__Prompt__.
Filter the data for lines with the word "back" and copy those lines.

· · ·

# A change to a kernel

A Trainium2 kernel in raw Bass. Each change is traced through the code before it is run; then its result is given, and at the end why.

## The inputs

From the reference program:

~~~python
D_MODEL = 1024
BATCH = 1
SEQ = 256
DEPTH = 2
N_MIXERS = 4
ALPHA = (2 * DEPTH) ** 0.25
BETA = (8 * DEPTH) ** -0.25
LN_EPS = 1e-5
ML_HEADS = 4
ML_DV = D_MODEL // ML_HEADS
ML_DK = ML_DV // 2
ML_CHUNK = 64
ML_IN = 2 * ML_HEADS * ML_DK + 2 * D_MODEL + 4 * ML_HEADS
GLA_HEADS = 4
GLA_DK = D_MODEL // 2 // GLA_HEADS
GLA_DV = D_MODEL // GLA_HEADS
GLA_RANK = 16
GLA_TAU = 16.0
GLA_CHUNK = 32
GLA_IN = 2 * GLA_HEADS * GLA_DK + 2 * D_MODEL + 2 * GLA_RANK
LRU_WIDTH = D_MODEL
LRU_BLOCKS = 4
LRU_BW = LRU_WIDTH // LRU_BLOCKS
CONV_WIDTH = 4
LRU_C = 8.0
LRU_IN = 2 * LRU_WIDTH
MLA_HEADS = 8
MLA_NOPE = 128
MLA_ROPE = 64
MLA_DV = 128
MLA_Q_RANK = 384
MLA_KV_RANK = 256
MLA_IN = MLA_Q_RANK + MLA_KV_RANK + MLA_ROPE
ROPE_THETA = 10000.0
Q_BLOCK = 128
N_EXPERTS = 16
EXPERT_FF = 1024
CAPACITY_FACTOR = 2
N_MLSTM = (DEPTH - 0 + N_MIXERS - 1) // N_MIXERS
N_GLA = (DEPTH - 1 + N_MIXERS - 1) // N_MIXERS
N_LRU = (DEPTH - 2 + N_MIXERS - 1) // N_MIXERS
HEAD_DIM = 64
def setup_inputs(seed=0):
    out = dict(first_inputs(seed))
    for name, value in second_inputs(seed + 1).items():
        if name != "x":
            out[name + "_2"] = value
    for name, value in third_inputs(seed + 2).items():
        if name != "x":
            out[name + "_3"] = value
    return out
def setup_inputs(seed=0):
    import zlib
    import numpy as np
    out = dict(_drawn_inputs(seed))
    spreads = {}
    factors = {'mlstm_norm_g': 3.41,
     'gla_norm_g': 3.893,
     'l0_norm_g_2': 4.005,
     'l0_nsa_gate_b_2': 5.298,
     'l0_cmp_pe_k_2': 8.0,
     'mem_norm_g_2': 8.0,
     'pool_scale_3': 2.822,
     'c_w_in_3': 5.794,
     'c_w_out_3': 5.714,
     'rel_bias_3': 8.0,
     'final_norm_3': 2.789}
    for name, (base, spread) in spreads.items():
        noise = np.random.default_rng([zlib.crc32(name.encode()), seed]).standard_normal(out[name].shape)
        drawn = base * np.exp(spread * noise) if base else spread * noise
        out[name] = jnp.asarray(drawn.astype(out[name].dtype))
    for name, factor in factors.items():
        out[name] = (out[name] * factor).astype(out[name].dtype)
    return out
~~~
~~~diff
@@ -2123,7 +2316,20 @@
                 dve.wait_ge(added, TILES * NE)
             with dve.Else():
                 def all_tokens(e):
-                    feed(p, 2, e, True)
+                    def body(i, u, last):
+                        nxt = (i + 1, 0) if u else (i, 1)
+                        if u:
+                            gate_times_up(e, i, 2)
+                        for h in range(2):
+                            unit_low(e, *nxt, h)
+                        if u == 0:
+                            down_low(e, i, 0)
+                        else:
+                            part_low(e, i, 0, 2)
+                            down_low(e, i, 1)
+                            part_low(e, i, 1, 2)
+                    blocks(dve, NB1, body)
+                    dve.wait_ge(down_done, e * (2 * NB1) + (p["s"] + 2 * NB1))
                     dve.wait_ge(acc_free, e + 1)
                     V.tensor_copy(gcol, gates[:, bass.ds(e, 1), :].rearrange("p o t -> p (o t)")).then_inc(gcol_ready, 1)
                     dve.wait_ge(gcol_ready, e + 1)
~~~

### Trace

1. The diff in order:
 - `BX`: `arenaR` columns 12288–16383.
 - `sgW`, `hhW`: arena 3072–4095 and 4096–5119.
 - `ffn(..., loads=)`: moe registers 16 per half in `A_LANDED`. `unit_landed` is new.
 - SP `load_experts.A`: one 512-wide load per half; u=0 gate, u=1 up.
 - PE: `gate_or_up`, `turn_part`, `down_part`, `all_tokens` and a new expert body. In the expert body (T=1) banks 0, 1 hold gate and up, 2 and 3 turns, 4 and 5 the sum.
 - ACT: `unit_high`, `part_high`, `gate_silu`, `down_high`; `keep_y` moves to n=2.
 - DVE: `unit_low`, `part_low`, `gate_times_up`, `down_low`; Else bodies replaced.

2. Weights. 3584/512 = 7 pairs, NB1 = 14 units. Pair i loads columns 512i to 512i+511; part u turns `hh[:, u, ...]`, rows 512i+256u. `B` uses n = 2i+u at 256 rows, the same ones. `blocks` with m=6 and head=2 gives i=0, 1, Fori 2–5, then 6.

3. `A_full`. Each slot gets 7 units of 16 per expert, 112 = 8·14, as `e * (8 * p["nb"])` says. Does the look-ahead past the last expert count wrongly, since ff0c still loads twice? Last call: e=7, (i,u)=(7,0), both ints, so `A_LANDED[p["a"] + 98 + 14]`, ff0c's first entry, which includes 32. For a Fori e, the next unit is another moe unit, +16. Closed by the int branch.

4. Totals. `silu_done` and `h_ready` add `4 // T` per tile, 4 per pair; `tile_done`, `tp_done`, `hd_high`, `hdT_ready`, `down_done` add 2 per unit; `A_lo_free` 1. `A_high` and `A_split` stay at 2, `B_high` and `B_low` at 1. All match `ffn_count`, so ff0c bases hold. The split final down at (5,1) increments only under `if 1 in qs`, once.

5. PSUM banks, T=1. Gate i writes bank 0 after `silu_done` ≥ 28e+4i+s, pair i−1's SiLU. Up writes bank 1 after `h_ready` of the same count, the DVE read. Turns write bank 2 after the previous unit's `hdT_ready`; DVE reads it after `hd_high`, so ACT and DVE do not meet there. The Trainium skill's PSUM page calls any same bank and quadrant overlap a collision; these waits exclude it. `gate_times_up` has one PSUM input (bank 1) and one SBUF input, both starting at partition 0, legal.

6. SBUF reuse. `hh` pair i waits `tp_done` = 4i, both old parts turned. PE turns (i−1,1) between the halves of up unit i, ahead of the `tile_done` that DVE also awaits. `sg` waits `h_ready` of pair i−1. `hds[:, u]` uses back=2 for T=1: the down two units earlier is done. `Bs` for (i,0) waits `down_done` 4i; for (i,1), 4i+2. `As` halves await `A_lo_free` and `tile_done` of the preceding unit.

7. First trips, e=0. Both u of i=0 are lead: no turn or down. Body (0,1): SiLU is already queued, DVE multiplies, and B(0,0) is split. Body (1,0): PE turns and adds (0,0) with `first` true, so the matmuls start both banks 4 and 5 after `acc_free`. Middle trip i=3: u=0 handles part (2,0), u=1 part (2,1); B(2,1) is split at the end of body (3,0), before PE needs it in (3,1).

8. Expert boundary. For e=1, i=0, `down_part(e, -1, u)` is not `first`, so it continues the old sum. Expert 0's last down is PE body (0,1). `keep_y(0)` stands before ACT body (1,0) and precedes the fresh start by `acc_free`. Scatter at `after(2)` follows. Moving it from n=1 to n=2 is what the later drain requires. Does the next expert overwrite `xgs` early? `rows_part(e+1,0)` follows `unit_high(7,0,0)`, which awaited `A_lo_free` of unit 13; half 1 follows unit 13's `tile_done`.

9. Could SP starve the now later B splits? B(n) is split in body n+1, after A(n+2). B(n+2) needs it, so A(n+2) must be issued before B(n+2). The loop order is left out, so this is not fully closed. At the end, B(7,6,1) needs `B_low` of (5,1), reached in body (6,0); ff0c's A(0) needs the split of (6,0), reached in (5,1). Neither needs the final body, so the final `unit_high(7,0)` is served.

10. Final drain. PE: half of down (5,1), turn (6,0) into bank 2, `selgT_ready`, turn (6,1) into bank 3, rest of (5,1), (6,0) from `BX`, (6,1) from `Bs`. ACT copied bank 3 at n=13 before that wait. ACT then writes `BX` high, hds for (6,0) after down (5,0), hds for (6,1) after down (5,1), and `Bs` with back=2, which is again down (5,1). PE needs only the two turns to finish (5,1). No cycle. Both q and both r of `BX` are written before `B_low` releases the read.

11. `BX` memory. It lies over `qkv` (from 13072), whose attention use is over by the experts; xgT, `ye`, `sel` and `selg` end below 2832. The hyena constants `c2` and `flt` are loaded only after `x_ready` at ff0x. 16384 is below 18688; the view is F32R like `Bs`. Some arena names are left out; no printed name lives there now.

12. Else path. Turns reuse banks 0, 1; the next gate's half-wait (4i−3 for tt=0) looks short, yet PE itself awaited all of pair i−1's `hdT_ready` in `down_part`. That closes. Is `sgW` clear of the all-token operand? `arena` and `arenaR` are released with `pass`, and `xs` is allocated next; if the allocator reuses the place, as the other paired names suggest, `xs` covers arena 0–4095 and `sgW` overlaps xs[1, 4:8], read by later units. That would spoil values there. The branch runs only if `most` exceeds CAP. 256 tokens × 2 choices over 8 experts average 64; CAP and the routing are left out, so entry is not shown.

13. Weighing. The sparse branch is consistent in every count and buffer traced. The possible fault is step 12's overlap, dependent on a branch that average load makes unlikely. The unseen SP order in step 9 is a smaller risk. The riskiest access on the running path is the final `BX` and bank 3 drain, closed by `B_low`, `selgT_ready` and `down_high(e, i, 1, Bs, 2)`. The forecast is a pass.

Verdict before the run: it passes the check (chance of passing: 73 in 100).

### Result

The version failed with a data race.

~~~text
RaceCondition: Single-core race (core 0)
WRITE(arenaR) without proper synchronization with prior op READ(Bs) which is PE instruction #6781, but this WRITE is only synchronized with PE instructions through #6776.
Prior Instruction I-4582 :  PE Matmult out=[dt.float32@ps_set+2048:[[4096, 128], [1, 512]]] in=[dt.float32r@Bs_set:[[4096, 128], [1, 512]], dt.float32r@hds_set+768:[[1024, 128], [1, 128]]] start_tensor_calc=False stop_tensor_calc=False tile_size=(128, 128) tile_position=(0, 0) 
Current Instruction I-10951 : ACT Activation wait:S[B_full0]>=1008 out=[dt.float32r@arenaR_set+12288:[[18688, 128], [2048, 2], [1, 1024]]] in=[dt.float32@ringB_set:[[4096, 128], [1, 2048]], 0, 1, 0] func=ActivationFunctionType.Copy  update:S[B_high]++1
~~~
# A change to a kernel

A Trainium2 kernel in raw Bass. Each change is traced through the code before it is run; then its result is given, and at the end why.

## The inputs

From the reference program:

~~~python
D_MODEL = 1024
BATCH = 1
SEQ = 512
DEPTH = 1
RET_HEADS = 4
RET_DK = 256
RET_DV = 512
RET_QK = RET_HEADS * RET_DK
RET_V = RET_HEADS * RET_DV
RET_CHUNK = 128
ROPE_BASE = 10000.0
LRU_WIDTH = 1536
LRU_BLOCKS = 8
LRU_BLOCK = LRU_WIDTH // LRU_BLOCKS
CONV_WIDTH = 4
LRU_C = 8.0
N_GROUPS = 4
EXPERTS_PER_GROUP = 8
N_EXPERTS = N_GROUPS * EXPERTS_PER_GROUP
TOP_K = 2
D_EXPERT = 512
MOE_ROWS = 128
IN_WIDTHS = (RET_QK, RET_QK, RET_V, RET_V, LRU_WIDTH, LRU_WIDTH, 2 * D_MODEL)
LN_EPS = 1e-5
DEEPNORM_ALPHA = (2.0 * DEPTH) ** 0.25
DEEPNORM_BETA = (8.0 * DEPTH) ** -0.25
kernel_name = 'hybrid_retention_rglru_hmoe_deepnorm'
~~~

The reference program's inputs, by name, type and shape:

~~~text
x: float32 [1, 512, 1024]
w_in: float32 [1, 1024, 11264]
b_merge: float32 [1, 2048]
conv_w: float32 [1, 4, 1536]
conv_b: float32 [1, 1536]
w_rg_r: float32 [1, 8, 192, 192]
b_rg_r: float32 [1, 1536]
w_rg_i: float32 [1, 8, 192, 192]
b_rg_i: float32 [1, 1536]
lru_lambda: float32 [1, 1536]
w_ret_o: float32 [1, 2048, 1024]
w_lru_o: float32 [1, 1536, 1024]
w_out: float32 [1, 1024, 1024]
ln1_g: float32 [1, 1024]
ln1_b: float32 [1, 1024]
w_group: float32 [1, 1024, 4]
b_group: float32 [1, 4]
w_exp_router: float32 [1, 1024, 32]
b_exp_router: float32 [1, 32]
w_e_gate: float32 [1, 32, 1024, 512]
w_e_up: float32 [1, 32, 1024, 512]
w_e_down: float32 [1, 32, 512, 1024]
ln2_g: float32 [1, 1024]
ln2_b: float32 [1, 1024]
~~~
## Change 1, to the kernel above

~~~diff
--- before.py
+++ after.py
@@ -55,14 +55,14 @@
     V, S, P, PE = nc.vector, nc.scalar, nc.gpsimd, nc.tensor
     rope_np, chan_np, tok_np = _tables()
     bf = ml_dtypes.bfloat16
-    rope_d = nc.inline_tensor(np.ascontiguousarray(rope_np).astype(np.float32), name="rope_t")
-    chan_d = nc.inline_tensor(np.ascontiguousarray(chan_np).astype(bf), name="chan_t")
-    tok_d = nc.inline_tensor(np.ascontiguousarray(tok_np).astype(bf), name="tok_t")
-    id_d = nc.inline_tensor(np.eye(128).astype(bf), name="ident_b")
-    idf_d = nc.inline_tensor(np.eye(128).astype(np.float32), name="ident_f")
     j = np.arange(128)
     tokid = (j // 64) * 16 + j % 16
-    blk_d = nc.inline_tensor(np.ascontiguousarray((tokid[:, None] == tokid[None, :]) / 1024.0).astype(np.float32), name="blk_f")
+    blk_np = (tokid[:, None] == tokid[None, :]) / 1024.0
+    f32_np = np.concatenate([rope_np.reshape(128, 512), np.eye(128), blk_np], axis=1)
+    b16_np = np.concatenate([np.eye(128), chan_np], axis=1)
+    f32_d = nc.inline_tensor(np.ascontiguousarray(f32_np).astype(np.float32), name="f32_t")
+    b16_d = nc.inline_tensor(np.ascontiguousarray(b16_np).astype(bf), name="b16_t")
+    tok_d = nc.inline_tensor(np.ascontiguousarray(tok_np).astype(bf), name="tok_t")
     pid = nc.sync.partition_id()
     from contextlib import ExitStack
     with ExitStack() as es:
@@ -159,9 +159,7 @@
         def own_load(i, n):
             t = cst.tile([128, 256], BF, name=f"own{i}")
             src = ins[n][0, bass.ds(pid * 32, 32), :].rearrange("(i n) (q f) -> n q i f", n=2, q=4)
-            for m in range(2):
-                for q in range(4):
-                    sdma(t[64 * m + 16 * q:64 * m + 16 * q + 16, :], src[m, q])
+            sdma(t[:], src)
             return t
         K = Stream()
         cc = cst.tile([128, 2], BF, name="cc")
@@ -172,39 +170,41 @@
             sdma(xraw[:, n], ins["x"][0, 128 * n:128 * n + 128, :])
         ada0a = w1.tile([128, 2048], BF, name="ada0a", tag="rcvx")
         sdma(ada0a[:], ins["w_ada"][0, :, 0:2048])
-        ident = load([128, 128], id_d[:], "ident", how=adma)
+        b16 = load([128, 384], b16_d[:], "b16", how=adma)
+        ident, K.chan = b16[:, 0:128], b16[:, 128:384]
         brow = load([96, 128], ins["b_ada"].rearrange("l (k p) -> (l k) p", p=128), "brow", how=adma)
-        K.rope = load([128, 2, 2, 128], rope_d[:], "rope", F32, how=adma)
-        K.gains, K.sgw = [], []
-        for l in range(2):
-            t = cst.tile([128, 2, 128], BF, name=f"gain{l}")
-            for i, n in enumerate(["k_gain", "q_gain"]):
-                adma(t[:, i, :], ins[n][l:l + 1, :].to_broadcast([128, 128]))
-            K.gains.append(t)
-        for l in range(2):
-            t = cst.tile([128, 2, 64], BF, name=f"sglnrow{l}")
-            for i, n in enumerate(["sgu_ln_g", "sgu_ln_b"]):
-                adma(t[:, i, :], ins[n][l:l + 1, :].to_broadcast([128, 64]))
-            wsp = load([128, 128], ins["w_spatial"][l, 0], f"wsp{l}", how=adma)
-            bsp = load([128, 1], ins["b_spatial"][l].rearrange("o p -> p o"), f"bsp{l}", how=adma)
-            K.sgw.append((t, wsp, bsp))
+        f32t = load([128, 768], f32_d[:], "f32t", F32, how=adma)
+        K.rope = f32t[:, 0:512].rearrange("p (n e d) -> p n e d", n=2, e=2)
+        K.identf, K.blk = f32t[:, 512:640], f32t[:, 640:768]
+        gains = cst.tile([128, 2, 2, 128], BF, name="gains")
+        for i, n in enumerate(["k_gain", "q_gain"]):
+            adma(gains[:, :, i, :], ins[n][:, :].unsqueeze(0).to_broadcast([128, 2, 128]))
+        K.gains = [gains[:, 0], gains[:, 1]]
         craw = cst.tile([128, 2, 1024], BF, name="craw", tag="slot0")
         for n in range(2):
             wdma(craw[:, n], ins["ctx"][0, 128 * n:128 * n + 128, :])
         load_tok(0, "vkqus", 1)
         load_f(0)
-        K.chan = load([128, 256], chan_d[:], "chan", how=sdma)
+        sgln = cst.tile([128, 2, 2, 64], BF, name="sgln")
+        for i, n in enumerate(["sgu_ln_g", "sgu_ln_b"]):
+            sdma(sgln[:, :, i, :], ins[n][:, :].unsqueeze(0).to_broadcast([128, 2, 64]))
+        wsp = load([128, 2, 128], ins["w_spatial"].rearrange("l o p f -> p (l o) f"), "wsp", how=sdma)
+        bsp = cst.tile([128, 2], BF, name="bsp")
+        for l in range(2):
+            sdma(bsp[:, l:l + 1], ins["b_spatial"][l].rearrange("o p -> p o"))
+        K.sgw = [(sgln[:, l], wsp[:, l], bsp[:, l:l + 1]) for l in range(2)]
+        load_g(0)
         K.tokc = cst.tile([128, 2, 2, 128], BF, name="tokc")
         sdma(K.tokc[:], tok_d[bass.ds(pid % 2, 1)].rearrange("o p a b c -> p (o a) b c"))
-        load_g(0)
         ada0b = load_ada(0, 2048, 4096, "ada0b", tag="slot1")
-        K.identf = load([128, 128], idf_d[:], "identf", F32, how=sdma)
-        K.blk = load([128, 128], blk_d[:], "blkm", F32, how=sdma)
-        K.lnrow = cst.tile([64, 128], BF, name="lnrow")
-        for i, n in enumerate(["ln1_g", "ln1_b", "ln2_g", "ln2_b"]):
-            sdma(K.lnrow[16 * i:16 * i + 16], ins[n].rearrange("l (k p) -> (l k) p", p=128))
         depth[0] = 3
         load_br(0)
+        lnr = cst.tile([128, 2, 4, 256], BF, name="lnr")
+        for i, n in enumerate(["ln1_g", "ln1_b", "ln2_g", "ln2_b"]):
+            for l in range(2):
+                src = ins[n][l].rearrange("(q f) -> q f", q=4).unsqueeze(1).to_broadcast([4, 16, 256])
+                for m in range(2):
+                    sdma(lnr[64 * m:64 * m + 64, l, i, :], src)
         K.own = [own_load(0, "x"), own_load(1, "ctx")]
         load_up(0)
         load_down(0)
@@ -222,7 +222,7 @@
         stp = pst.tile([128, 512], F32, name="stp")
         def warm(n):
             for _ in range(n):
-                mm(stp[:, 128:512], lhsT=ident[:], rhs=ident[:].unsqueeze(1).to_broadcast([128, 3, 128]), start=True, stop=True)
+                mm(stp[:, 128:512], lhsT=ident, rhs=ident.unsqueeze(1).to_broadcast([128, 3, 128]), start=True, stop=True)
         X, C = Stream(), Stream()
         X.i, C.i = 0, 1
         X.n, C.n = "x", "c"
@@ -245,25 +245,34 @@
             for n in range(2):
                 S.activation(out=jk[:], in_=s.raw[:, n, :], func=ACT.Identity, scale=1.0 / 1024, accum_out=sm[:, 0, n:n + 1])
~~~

· · ·

__Solution to the problem__.
6. SBUF reuse. `hh` pair i waits `tp_done` = 4i, both old parts turned. PE turns (i−1,1) between the halves of up unit i, ahead of the `tile_done` that DVE also awaits. `sg` waits `h_ready` of pair i−1. `hds[:, u]` uses back=2 for T=1: the down two units earlier is done. `Bs` for (i,0) waits `down_done` 4i; for (i,1), 4i+2. `As` halves await `A_lo_free` and `tile_done` of the preceding unit.
10. Final drain. PE: half of down (5,1), turn (6,0) into bank 2, `selgT_ready`, turn (6,1) into bank 3, rest of (5,1), (6,0) from `BX`, (6,1) from `Bs`. ACT copied bank 3 at n=13 before that wait. ACT then writes `BX` high, hds for (6,0) after down (5,0), hds for (6,1) after down (5,1), and `Bs` with back=2, which is again down (5,1). PE needs only the two turns to finish (5,1). No cycle. Both q and both r of `BX` are written before `B_low` releases the read.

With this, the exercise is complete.